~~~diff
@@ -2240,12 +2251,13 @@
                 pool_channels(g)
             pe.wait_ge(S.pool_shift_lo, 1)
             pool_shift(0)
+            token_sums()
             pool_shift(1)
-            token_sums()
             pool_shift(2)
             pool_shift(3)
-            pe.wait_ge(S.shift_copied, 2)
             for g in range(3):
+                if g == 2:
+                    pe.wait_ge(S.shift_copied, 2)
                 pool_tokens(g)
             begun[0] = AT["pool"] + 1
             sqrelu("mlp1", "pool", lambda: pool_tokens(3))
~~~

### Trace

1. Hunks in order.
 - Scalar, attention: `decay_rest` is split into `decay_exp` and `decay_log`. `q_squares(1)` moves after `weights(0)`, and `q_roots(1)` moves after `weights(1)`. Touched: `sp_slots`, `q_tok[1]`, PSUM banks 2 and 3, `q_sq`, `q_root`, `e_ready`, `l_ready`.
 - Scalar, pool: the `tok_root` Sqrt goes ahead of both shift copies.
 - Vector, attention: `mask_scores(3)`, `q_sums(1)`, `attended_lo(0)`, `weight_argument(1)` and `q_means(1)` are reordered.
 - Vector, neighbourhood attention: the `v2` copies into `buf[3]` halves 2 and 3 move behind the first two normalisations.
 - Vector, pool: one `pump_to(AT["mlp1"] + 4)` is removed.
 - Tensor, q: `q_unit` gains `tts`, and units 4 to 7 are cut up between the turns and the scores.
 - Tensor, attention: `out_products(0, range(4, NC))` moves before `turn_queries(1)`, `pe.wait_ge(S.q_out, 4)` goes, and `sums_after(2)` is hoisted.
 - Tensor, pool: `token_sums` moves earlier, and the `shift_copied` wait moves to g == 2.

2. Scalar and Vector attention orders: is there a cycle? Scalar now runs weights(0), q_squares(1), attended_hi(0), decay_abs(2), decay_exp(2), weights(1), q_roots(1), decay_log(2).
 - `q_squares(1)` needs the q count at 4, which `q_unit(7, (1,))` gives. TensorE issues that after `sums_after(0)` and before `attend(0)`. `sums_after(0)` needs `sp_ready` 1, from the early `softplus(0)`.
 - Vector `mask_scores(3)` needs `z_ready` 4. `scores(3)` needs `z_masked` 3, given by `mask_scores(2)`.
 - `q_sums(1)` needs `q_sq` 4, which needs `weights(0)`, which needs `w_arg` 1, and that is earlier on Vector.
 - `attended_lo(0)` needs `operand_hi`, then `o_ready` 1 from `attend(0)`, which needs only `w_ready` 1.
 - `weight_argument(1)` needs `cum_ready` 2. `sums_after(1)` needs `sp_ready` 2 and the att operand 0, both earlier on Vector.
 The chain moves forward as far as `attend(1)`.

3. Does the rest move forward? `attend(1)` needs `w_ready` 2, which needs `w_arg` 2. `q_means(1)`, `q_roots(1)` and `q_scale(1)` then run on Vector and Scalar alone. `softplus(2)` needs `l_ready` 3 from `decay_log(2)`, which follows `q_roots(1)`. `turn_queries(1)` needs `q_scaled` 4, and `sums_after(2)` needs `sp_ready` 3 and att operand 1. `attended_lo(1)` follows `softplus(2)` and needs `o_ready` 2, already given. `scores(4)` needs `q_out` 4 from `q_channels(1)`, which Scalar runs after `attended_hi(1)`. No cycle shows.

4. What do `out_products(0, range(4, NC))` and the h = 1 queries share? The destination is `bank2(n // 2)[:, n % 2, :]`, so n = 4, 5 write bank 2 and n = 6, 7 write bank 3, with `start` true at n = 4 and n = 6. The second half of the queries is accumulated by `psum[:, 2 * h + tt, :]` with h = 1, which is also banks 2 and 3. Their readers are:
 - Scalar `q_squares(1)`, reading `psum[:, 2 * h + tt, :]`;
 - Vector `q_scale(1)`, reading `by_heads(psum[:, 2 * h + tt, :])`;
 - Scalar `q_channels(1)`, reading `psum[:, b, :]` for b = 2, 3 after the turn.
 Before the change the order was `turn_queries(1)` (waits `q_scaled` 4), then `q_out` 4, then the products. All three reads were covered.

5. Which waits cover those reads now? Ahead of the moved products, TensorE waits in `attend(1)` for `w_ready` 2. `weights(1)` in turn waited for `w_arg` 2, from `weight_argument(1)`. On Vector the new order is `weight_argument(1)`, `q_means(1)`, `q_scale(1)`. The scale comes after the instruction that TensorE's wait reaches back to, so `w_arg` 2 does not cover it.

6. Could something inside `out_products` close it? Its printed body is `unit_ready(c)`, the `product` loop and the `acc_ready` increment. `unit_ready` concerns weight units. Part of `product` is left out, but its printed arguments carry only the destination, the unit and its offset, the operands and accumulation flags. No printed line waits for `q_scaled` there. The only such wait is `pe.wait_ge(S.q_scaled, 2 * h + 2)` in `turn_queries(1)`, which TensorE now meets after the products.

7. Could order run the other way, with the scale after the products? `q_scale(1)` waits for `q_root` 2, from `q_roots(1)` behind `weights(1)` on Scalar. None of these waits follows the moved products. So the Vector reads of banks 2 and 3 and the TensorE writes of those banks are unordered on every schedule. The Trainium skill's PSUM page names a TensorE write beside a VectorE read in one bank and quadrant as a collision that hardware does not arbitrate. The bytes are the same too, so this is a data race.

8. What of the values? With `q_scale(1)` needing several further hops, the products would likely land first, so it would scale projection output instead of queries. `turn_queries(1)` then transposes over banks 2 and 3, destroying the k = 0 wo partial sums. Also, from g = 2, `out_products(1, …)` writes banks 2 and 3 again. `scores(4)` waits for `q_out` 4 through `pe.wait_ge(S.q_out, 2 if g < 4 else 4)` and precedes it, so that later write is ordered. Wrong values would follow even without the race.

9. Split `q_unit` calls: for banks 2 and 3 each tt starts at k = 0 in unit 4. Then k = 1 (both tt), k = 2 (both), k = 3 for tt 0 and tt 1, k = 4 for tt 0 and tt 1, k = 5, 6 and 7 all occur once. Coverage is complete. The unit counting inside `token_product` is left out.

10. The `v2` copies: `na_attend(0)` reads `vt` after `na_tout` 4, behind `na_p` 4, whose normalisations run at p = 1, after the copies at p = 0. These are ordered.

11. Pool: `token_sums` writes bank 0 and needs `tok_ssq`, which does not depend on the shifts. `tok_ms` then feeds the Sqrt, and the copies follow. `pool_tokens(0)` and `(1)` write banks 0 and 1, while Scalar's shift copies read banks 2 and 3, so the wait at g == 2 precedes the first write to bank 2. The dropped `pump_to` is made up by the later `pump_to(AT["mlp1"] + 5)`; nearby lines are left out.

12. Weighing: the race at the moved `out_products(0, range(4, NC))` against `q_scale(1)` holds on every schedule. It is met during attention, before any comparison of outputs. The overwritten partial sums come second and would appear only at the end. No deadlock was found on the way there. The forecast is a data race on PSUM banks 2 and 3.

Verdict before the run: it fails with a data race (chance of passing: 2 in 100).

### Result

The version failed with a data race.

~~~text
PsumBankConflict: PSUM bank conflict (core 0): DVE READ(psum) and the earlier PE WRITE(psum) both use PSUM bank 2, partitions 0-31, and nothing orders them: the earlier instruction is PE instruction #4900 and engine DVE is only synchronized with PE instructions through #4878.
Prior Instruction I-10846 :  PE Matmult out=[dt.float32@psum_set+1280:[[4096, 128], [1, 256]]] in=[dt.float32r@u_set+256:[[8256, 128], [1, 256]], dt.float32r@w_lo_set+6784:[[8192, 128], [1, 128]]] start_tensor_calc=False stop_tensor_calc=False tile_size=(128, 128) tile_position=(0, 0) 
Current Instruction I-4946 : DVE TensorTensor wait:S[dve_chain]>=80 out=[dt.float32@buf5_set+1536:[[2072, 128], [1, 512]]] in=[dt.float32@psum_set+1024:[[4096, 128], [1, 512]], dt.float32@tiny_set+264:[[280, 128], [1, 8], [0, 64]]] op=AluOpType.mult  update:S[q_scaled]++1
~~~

### Your objective
How many lines of the data contain "into"? Work it out and give only the number.

### Output for this task
2